- _Instructions for the task_
An exact copy of every record is required.

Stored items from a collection
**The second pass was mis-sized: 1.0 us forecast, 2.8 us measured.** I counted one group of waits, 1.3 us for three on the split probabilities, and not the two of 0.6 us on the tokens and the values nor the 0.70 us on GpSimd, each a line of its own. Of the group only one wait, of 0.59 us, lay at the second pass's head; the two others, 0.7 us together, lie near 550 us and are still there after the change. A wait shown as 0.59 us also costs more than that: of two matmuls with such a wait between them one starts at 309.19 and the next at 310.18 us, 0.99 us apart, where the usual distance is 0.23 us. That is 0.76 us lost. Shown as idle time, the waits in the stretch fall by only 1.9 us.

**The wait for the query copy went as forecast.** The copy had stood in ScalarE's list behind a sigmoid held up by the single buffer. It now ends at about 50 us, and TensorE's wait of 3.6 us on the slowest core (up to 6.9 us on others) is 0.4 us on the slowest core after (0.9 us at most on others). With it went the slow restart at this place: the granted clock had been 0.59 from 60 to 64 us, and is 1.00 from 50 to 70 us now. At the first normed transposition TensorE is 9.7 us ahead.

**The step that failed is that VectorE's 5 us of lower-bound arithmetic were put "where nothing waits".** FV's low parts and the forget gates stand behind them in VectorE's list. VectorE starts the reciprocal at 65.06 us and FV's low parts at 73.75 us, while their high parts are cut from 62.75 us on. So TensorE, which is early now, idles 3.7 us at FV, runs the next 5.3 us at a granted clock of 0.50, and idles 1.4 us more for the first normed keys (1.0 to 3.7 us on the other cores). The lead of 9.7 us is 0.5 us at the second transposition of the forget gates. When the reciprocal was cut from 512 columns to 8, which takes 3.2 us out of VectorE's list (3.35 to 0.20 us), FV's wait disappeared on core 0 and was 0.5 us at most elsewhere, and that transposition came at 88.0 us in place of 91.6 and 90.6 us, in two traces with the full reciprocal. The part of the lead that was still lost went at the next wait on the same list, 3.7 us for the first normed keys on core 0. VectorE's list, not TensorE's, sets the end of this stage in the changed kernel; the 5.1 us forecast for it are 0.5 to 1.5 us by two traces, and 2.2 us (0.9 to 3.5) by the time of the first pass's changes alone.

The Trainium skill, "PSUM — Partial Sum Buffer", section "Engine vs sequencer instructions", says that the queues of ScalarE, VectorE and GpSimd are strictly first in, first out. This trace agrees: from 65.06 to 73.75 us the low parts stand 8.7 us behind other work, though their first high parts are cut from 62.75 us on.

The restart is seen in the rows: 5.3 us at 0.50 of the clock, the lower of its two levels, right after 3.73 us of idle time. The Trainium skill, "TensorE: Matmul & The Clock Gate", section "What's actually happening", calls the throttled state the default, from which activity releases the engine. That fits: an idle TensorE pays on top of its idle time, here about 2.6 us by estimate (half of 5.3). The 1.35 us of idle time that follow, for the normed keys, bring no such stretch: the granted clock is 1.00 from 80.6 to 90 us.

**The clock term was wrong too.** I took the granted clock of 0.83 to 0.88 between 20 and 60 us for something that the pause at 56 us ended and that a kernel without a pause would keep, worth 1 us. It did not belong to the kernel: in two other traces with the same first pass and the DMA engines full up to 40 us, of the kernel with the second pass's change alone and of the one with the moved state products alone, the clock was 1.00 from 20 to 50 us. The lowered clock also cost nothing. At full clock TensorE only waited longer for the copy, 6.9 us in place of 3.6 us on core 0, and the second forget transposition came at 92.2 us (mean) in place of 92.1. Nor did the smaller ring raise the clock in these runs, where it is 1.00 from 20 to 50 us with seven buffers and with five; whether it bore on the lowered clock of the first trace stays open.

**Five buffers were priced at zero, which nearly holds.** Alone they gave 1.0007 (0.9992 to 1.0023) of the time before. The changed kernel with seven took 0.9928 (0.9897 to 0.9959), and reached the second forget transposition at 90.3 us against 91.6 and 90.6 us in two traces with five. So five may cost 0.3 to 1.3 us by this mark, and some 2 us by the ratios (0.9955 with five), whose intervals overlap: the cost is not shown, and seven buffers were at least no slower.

- _Answer section_
**The second pass was mis-sized: 1.0 us forecast, 2.8 us measured.** I counted one group of waits, 1.3 us for three on the split probabilities, and not the two of 0.6 us on the tokens and the values nor the 0.70 us on GpSimd, each a line of its own. Of the group only one wait, of 0.59 us, lay at the second pass's head; the two others, 0.7 us together, lie near 550 us and are still there after the change. A wait shown as 0.59 us also costs more than that: of two matmuls with such a wait between them one starts at 309.19 and the next at 310.18 us, 0.99 us apart, where the usual distance is 0.23 us. That is 0.76 us lost. Shown as idle time, the waits in the stretch fall by only 1.9 us.

**The wait for the query copy went as forecast.** The copy had stood in ScalarE's list behind a sigmoid held up by the single buffer. It now ends at about 50 us, and TensorE's wait of 3.6 us on the slowest core (up to 6.9 us on others) is 0.4 us on the slowest core after (0.9 us at most on others). With it went the slow restart at this place: the granted clock had been 0.59 from 60 to 64 us, and is 1.00 from 50 to 70 us now. At the first normed transposition TensorE is 9.7 us ahead.

**The step that failed is that VectorE's 5 us of lower-bound arithmetic were put "where nothing waits".** FV's low parts and the forget gates stand behind them in VectorE's list. VectorE starts the reciprocal at 65.06 us and FV's low parts at 73.75 us, while their high parts are cut from 62.75 us on. So TensorE, which is early now, idles 3.7 us at FV, runs the next 5.3 us at a granted clock of 0.50, and idles 1.4 us more for the first normed keys (1.0 to 3.7 us on the other cores). The lead of 9.7 us is 0.5 us at the second transposition of the forget gates. When the reciprocal was cut from 512 columns to 8, which takes 3.2 us out of VectorE's list (3.35 to 0.20 us), FV's wait disappeared on core 0 and was 0.5 us at most elsewhere, and that transposition came at 88.0 us in place of 91.6 and 90.6 us, in two traces with the full reciprocal. The part of the lead that was still lost went at the next wait on the same list, 3.7 us for the first normed keys on core 0. VectorE's list, not TensorE's, sets the end of this stage in the changed kernel; the 5.1 us forecast for it are 0.5 to 1.5 us by two traces, and 2.2 us (0.9 to 3.5) by the time of the first pass's changes alone.

The Trainium skill, "PSUM — Partial Sum Buffer", section "Engine vs sequencer instructions", says that the queues of ScalarE, VectorE and GpSimd are strictly first in, first out. This trace agrees: from 65.06 to 73.75 us the low parts stand 8.7 us behind other work, though their first high parts are cut from 62.75 us on.

The restart is seen in the rows: 5.3 us at 0.50 of the clock, the lower of its two levels, right after 3.73 us of idle time. The Trainium skill, "TensorE: Matmul & The Clock Gate", section "What's actually happening", calls the throttled state the default, from which activity releases the engine. That fits: an idle TensorE pays on top of its idle time, here about 2.6 us by estimate (half of 5.3). The 1.35 us of idle time that follow, for the normed keys, bring no such stretch: the granted clock is 1.00 from 80.6 to 90 us.

**The clock term was wrong too.** I took the granted clock of 0.83 to 0.88 between 20 and 60 us for something that the pause at 56 us ended and that a kernel without a pause would keep, worth 1 us. It did not belong to the kernel: in two other traces with the same first pass and the DMA engines full up to 40 us, of the kernel with the second pass's change alone and of the one with the moved state products alone, the clock was 1.00 from 20 to 50 us. The lowered clock also cost nothing. At full clock TensorE only waited longer for the copy, 6.9 us in place of 3.6 us on core 0, and the second forget transposition came at 92.2 us (mean) in place of 92.1. Nor did the smaller ring raise the clock in these runs, where it is 1.00 from 20 to 50 us with seven buffers and with five; whether it bore on the lowered clock of the first trace stays open.

**Five buffers were priced at zero, which nearly holds.** Alone they gave 1.0007 (0.9992 to 1.0023) of the time before. The changed kernel with seven took 0.9928 (0.9897 to 0.9959), and reached the second forget transposition at 90.3 us against 91.6 and 90.6 us in two traces with five. So five may cost 0.3 to 1.3 us by this mark, and some 2 us by the ratios (0.9955 with five), whose intervals overlap: the cost is not shown, and seven buffers were at least no slower.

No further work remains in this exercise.